Exercise objective:
Among the records below, find the line that has "earlier, conv numbering"; from there, give the lines again exactly, and stop after the line that has "4. Do the moved".

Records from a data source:

>>>>

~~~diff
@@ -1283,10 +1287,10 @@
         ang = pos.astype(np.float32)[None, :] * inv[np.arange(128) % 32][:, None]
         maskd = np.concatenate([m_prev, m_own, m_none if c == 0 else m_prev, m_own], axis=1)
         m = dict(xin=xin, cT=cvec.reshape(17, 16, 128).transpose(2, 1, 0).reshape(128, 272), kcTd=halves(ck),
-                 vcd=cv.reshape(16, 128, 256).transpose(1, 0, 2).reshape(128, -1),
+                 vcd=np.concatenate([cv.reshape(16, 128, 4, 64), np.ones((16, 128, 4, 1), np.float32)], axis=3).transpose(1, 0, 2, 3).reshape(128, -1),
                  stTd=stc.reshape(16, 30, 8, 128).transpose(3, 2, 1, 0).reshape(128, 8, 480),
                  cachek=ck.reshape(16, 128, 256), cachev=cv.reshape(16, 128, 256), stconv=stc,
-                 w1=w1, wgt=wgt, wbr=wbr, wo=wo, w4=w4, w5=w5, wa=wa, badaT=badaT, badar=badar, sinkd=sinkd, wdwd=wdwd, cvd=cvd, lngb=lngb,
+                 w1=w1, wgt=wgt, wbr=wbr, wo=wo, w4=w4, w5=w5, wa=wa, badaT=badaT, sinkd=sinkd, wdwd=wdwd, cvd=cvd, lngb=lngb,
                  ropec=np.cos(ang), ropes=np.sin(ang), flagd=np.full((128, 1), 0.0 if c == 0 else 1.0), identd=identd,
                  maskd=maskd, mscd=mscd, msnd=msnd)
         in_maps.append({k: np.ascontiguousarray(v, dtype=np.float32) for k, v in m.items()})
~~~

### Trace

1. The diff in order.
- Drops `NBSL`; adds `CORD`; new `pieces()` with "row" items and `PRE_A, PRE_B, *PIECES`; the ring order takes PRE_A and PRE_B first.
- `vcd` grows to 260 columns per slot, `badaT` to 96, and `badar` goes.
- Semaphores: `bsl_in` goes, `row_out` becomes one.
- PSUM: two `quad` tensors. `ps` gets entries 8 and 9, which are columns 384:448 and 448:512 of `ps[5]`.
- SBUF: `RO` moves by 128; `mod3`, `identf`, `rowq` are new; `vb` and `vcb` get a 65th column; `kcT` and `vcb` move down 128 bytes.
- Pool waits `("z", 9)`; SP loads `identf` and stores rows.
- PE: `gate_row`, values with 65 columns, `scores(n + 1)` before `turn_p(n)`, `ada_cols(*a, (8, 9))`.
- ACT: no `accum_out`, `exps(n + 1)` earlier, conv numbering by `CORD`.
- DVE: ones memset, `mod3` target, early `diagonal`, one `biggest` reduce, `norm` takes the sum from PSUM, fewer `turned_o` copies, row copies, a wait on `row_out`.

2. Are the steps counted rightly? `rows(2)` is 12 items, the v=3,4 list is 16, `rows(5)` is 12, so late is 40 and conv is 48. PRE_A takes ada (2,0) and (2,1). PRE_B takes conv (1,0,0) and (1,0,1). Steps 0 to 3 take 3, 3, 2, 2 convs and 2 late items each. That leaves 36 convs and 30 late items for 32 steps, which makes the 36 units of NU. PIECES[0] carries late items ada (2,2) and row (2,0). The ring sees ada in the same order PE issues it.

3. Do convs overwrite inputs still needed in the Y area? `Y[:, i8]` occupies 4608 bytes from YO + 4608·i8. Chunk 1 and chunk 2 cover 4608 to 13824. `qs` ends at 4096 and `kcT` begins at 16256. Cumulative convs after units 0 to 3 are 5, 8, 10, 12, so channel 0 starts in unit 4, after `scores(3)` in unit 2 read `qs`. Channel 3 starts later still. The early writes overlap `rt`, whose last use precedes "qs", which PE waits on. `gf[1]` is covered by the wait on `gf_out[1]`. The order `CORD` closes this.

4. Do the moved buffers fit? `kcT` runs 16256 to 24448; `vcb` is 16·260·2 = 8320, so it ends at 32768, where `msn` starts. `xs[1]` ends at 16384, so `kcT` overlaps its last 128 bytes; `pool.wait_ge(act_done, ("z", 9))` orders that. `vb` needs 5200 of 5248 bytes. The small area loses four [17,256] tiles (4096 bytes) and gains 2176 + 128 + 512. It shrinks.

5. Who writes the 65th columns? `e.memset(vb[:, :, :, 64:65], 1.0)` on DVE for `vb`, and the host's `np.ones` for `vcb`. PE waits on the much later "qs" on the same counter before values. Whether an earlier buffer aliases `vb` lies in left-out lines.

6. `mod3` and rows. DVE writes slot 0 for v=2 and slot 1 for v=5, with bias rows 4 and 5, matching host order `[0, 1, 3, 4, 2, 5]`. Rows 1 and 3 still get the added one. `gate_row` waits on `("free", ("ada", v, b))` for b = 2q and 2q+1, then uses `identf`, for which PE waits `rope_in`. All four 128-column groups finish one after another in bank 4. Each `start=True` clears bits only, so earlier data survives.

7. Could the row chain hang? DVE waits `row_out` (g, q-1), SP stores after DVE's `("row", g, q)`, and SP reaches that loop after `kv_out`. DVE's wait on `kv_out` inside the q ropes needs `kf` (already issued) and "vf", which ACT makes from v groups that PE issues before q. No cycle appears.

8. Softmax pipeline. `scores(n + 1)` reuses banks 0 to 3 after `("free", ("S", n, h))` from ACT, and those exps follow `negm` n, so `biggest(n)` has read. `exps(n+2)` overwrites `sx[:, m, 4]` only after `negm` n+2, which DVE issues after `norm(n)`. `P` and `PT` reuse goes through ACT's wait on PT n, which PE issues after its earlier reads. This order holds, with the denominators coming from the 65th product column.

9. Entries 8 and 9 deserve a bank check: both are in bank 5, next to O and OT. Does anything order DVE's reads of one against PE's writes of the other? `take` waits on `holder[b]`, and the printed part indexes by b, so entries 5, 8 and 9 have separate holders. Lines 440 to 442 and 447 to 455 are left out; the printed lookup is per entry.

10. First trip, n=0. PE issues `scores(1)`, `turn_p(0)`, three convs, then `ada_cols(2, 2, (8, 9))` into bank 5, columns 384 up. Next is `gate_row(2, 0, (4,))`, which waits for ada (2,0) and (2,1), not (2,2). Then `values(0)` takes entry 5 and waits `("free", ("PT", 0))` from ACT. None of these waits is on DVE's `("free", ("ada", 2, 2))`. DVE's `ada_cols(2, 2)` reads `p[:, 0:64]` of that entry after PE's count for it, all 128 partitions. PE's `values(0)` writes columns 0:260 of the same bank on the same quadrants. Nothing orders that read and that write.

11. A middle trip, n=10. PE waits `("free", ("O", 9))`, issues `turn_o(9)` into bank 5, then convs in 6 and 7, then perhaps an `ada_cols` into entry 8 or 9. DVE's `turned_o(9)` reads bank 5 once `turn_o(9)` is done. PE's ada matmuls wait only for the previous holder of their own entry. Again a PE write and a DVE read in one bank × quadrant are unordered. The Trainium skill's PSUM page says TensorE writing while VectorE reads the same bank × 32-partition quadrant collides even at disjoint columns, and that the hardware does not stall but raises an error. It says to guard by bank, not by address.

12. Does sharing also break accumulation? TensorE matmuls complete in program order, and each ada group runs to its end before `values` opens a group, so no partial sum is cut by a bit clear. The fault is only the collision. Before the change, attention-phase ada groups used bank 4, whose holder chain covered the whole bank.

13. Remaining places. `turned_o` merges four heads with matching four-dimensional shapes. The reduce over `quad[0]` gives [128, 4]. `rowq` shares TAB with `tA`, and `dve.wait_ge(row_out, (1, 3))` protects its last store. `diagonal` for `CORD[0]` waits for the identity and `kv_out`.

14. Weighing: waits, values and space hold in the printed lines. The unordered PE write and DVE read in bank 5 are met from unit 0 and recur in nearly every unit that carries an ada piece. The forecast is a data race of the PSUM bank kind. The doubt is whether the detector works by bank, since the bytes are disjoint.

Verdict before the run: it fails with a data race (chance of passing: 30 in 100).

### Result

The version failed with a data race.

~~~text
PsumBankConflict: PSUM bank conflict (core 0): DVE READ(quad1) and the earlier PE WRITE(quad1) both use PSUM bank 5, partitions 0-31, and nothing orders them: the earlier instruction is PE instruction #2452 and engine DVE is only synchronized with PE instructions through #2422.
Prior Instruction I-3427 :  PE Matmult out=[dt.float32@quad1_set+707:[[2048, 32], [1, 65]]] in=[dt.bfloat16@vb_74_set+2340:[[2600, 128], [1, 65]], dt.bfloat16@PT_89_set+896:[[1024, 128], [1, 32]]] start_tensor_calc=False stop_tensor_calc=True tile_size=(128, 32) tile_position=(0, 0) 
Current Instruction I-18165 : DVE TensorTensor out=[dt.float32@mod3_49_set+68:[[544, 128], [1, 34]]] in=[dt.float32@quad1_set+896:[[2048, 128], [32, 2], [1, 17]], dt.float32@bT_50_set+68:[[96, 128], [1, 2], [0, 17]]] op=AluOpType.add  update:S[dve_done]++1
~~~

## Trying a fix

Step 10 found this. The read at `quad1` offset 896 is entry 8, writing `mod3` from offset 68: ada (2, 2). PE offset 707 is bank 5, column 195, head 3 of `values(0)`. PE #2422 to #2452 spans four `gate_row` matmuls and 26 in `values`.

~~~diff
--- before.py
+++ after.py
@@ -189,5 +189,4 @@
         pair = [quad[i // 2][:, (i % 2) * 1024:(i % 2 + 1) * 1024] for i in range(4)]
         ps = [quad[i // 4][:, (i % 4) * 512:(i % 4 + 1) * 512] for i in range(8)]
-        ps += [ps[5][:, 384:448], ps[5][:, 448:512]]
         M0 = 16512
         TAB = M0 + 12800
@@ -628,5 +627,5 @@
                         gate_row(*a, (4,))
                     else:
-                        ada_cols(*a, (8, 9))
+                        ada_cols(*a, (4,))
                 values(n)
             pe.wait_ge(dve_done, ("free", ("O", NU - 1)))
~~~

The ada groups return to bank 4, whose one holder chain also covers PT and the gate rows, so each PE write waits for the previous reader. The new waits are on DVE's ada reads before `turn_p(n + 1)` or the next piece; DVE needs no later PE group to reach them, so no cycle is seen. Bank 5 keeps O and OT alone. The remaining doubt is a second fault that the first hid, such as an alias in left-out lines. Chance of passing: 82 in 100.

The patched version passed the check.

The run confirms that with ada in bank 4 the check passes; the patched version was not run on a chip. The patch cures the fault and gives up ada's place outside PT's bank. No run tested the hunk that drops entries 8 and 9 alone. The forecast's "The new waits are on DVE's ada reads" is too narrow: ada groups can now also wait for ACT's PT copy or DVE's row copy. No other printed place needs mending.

<<<<

Answer for this exercise:
- ACT: no `accum_out`, `exps(n + 1)` earlier, conv numbering by `CORD`.
- DVE: ones memset, `mod3` target, early `diagonal`, one `biggest` reduce, `norm` takes the sum from PSUM, fewer `turned_o` copies, row copies, a wait on `row_out`.

2. Are the steps counted rightly? `rows(2)` is 12 items, the v=3,4 list is 16, `rows(5)` is 12, so late is 40 and conv is 48. PRE_A takes ada (2,0) and (2,1). PRE_B takes conv (1,0,0) and (1,0,1). Steps 0 to 3 take 3, 3, 2, 2 convs and 2 late items each. That leaves 36 convs and 30 late items for 32 steps, which makes the 36 units of NU. PIECES[0] carries late items ada (2,2) and row (2,0). The ring sees ada in the same order PE issues it.

3. Do convs overwrite inputs still needed in the Y area? `Y[:, i8]` occupies 4608 bytes from YO + 4608·i8. Chunk 1 and chunk 2 cover 4608 to 13824. `qs` ends at 4096 and `kcT` begins at 16256. Cumulative convs after units 0 to 3 are 5, 8, 10, 12, so channel 0 starts in unit 4, after `scores(3)` in unit 2 read `qs`. Channel 3 starts later still. The early writes overlap `rt`, whose last use precedes "qs", which PE waits on. `gf[1]` is covered by the wait on `gf_out[1]`. The order `CORD` closes this.

4. Do the moved buffers fit? `kcT` runs 16256 to 24448; `vcb` is 16·260·2 = 8320, so it ends at 32768, where `msn` starts. `xs[1]` ends at 16384, so `kcT` overlaps its last 128 bytes; `pool.wait_ge(act_done, ("z", 9))` orders that. `vb` needs 5200 of 5248 bytes. The small area loses four [17,256] tiles (4096 bytes) and gains 2176 + 128 + 512. It shrinks.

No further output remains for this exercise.